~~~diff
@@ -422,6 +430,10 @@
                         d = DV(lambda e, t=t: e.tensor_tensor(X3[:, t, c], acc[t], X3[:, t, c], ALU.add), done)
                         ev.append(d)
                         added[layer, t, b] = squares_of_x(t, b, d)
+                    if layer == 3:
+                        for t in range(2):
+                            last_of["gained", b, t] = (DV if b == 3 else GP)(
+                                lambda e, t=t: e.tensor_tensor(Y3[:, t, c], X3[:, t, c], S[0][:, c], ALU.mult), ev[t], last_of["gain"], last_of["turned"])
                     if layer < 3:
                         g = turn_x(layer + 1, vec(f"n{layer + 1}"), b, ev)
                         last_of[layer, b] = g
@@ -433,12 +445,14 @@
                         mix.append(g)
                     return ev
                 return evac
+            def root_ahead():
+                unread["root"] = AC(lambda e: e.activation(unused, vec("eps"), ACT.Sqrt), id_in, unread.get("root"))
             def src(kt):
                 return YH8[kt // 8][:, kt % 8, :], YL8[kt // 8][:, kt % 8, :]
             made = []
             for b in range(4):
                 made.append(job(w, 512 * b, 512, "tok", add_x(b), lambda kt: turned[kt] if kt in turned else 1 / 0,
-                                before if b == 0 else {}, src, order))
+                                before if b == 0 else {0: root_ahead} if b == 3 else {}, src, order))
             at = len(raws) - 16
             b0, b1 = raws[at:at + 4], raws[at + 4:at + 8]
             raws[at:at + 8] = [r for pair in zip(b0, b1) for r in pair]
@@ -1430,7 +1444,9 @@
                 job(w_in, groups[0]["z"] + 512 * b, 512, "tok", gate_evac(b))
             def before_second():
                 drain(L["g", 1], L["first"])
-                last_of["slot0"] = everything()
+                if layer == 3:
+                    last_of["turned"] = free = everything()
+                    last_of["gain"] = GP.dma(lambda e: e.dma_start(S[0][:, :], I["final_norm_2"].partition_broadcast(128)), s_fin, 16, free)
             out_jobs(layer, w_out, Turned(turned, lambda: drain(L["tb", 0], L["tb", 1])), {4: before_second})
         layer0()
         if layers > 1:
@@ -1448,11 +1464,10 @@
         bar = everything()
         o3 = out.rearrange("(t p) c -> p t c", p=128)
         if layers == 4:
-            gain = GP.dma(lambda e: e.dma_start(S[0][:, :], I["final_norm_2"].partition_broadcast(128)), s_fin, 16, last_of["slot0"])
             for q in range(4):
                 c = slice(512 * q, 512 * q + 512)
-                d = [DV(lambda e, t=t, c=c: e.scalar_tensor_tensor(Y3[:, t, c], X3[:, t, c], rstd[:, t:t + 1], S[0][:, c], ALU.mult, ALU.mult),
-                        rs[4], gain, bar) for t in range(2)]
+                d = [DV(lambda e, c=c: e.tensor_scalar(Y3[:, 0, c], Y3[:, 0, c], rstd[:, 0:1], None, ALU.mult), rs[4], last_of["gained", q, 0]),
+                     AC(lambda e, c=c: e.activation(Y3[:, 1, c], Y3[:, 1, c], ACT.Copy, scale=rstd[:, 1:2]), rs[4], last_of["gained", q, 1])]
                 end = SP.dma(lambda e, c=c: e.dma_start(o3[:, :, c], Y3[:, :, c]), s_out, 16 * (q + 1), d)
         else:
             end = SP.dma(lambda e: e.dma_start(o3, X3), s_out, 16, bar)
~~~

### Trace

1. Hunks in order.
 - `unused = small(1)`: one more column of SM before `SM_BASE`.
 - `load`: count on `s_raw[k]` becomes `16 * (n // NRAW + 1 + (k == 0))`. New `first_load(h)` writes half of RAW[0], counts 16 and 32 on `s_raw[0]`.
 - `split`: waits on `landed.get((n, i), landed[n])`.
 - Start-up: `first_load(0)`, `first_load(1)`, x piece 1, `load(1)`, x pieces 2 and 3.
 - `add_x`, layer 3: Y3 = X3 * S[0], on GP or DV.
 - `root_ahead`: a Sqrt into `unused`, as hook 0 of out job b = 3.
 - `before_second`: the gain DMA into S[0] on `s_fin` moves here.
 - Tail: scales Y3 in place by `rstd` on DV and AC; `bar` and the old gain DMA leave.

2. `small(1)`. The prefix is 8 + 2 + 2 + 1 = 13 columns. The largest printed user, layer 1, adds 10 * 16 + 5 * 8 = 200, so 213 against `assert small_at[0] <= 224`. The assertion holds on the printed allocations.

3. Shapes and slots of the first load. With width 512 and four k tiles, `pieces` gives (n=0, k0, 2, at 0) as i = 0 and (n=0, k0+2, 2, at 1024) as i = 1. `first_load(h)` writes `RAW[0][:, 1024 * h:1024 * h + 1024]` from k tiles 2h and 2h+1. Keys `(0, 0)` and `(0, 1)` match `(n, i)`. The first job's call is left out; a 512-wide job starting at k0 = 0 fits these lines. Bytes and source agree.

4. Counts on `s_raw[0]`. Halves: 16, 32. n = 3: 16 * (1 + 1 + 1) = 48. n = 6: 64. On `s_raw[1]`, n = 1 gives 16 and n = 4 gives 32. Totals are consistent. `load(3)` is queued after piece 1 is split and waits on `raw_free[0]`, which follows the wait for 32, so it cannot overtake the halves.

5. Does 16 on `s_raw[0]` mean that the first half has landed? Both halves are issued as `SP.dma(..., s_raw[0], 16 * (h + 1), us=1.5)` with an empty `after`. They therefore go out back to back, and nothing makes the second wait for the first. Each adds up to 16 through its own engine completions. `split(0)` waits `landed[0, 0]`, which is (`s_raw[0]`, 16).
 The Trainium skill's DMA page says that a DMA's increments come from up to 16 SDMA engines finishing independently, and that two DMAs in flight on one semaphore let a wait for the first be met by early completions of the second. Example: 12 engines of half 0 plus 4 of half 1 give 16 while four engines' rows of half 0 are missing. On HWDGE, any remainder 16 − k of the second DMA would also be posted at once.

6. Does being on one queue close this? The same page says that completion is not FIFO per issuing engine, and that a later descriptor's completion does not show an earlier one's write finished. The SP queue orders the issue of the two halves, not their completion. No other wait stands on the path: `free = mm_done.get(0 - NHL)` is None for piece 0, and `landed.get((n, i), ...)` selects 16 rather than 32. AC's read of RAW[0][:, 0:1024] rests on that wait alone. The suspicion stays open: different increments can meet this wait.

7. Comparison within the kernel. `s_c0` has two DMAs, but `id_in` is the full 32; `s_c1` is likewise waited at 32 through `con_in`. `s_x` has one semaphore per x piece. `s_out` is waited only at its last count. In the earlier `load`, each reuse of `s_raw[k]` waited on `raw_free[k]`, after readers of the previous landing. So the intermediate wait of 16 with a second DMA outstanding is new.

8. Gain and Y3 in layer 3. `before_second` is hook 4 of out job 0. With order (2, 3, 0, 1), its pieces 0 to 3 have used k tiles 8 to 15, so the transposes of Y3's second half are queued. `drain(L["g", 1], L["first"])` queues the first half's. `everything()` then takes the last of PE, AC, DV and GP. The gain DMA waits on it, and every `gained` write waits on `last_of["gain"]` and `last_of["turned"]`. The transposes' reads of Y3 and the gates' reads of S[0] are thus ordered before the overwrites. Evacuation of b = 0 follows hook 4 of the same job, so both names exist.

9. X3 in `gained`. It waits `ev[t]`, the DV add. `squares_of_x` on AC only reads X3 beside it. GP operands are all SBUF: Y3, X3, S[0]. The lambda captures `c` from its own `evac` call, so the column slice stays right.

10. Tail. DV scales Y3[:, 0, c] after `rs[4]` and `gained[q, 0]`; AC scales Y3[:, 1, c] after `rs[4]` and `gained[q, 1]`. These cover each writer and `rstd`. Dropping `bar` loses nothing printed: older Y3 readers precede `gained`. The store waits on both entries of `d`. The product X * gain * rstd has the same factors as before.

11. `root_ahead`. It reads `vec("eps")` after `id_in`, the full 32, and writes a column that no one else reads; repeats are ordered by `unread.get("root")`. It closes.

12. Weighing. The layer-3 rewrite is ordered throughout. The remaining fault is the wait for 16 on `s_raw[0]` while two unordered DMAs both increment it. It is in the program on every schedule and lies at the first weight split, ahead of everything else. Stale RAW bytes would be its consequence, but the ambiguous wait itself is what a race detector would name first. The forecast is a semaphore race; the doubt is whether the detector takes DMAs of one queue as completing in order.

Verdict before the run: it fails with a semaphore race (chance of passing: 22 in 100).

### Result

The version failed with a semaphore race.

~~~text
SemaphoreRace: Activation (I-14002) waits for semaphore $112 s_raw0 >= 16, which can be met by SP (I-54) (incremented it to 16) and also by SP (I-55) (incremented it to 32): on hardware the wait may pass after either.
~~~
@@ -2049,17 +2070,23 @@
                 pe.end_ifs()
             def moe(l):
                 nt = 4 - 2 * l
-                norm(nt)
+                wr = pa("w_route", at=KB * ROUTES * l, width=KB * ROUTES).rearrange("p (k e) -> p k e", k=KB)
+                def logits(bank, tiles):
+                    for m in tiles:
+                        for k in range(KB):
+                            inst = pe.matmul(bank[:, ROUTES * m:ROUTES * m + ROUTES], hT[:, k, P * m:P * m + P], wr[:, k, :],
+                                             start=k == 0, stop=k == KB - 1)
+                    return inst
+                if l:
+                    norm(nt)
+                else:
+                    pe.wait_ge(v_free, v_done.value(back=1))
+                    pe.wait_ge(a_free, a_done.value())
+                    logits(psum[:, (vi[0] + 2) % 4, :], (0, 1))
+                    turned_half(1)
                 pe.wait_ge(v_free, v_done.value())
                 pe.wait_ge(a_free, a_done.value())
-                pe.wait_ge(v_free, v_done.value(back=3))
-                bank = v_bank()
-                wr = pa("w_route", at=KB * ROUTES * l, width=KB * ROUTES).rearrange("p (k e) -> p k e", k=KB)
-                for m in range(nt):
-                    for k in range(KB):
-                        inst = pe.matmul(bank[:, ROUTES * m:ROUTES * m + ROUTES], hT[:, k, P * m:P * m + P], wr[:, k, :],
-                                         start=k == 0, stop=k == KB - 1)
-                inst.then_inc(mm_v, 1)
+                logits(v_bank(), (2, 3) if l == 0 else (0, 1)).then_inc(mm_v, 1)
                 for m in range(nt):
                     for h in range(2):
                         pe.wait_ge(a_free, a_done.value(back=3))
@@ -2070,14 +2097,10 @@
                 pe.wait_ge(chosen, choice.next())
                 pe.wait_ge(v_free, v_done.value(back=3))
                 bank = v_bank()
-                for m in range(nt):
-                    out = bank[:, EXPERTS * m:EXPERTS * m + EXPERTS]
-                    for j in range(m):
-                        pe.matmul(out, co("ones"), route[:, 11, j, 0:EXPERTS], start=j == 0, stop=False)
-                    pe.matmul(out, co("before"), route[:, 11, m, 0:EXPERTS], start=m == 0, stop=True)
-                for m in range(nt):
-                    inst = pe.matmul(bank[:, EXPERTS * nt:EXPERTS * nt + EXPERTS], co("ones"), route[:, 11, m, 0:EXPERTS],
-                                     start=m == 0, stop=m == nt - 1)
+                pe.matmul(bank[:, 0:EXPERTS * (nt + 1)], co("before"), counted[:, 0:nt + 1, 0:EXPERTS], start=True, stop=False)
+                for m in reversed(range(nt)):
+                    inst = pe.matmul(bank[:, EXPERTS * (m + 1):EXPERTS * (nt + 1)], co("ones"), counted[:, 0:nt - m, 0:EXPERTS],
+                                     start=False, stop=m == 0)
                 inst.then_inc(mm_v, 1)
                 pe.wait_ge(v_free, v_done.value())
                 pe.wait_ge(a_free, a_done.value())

## [TASK TO CARRY OUT]
Please reproduce, exactly as they appear above, the lines from the line containing "the printed allocations." up to and including the line containing "4. Counts on".

## [RESULT OF THIS EXERCISE]
2. `small(1)`. The prefix is 8 + 2 + 2 + 1 = 13 columns. The largest printed user, layer 1, adds 10 * 16 + 5 * 8 = 200, so 213 against `assert small_at[0] <= 224`. The assertion holds on the printed allocations.

3. Shapes and slots of the first load. With width 512 and four k tiles, `pieces` gives (n=0, k0, 2, at 0) as i = 0 and (n=0, k0+2, 2, at 1024) as i = 1. `first_load(h)` writes `RAW[0][:, 1024 * h:1024 * h + 1024]` from k tiles 2h and 2h+1. Keys `(0, 0)` and `(0, 1)` match `(n, i)`. The first job's call is left out; a 512-wide job starting at k0 = 0 fits these lines. Bytes and source agree.

4. Counts on `s_raw[0]`. Halves: 16, 32. n = 3: 16 * (1 + 1 + 1) = 48. n = 6: 64. On `s_raw[1]`, n = 1 gives 16 and n = 4 gives 32. Totals are consistent. `load(3)` is queued after piece 1 is split and waits on `raw_free[0]`, which follows the wait for 32, so it cannot overtake the halves.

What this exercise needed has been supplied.